* **Your assignment**:
Please transcribe exactly, and only, the lines of the data below between the line holding "Only the reason" and the line holding "- The Exp leaves", inclusive.

====== Data

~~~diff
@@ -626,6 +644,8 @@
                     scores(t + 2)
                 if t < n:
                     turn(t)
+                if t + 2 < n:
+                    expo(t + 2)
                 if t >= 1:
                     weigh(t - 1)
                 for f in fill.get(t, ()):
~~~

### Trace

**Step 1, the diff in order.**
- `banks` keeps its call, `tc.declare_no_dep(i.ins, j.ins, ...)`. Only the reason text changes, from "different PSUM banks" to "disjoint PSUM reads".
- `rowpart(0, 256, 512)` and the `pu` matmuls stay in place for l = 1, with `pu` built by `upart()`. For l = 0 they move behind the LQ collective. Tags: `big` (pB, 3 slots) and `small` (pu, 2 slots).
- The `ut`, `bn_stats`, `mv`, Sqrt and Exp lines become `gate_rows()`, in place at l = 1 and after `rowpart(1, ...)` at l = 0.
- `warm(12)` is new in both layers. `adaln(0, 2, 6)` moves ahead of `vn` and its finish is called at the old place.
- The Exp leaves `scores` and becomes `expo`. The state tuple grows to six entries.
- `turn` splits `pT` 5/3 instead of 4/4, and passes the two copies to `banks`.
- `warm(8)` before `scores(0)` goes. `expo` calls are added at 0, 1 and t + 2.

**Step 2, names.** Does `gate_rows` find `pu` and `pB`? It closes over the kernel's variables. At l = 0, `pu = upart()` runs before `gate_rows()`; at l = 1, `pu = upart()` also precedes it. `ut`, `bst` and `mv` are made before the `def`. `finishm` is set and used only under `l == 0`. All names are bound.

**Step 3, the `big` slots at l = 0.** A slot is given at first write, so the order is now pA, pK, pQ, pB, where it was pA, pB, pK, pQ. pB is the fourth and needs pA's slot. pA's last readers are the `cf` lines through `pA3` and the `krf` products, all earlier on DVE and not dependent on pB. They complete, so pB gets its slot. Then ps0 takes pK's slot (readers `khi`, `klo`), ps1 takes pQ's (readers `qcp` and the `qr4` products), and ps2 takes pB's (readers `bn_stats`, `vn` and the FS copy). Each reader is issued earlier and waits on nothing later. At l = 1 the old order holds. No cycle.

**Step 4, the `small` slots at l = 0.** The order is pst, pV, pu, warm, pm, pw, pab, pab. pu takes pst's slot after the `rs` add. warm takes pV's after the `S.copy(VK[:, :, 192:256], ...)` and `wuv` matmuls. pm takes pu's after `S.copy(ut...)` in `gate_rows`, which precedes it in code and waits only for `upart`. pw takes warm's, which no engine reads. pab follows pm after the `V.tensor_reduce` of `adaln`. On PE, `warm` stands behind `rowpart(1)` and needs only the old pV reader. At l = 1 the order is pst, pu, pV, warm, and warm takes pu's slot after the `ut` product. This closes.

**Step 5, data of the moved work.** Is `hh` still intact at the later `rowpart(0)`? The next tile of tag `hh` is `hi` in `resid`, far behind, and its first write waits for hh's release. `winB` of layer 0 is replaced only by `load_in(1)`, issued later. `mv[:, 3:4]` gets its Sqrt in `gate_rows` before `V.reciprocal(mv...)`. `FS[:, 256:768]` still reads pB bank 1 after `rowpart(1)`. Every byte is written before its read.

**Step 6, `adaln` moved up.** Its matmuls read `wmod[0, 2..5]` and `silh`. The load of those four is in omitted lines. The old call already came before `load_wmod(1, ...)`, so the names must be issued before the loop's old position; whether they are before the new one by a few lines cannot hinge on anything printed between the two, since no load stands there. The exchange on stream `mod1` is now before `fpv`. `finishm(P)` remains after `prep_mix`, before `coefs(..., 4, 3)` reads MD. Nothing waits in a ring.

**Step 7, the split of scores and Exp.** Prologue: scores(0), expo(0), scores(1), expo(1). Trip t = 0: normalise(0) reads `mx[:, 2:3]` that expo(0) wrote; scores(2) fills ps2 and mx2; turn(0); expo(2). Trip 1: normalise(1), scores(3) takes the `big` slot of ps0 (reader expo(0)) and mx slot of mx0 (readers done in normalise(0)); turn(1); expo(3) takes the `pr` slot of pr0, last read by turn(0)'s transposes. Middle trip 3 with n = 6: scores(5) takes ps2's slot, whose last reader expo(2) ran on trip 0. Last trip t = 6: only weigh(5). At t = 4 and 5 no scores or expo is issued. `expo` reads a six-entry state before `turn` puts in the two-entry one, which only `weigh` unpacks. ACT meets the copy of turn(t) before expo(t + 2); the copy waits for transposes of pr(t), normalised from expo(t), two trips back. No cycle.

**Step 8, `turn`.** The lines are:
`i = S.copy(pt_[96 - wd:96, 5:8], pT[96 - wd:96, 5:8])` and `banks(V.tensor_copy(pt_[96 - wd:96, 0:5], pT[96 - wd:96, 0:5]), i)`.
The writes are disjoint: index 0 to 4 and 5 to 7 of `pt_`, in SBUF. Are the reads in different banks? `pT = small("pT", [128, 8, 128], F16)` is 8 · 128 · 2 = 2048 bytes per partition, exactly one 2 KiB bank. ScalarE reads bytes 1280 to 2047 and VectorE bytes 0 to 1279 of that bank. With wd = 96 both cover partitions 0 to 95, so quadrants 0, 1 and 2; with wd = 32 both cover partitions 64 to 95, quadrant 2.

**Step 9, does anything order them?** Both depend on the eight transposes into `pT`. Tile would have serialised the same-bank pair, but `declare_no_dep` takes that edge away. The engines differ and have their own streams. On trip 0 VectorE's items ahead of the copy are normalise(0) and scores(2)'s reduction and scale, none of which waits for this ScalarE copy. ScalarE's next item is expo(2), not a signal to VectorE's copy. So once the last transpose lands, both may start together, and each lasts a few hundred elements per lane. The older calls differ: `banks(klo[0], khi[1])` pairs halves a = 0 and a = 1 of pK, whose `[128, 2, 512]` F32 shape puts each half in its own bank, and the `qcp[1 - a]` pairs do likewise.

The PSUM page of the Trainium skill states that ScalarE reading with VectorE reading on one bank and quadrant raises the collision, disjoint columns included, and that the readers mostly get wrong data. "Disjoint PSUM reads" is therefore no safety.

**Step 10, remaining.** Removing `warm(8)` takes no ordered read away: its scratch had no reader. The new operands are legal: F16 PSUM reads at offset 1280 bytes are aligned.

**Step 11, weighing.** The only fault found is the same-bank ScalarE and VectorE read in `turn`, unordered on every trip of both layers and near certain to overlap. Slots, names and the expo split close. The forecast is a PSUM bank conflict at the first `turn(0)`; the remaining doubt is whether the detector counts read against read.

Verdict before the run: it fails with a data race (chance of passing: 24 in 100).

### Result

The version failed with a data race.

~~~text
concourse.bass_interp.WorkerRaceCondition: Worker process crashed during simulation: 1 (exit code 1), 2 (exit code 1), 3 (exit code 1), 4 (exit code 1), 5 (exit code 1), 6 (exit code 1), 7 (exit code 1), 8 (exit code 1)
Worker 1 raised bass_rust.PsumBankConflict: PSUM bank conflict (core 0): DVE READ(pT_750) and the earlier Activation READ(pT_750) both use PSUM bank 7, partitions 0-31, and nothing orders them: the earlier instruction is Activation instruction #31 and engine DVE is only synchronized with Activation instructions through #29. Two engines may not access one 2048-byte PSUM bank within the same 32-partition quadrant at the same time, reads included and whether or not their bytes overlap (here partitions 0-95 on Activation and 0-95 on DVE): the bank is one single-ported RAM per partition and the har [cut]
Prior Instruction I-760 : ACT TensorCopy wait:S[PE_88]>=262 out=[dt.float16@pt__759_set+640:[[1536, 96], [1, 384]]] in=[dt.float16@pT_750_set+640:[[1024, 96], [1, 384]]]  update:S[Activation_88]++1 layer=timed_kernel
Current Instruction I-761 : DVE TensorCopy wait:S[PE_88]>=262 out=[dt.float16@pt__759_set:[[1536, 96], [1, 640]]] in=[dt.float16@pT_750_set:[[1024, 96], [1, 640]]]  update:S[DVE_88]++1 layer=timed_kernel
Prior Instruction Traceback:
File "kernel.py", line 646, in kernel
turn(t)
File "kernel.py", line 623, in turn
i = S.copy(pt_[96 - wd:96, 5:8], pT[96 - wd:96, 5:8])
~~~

============

* **Exercise solution**:
- `banks` keeps its call, `tc.declare_no_dep(i.ins, j.ins, ...)`. Only the reason text changes, from "different PSUM banks" to "disjoint PSUM reads".
- `rowpart(0, 256, 512)` and the `pu` matmuls stay in place for l = 1, with `pu` built by `upart()`. For l = 0 they move behind the LQ collective. Tags: `big` (pB, 3 slots) and `small` (pu, 2 slots).
- The `ut`, `bn_stats`, `mv`, Sqrt and Exp lines become `gate_rows()`, in place at l = 1 and after `rowpart(1, ...)` at l = 0.
- `warm(12)` is new in both layers. `adaln(0, 2, 6)` moves ahead of `vn` and its finish is called at the old place.
- The Exp leaves `scores` and becomes `expo`. The state tuple grows to six entries.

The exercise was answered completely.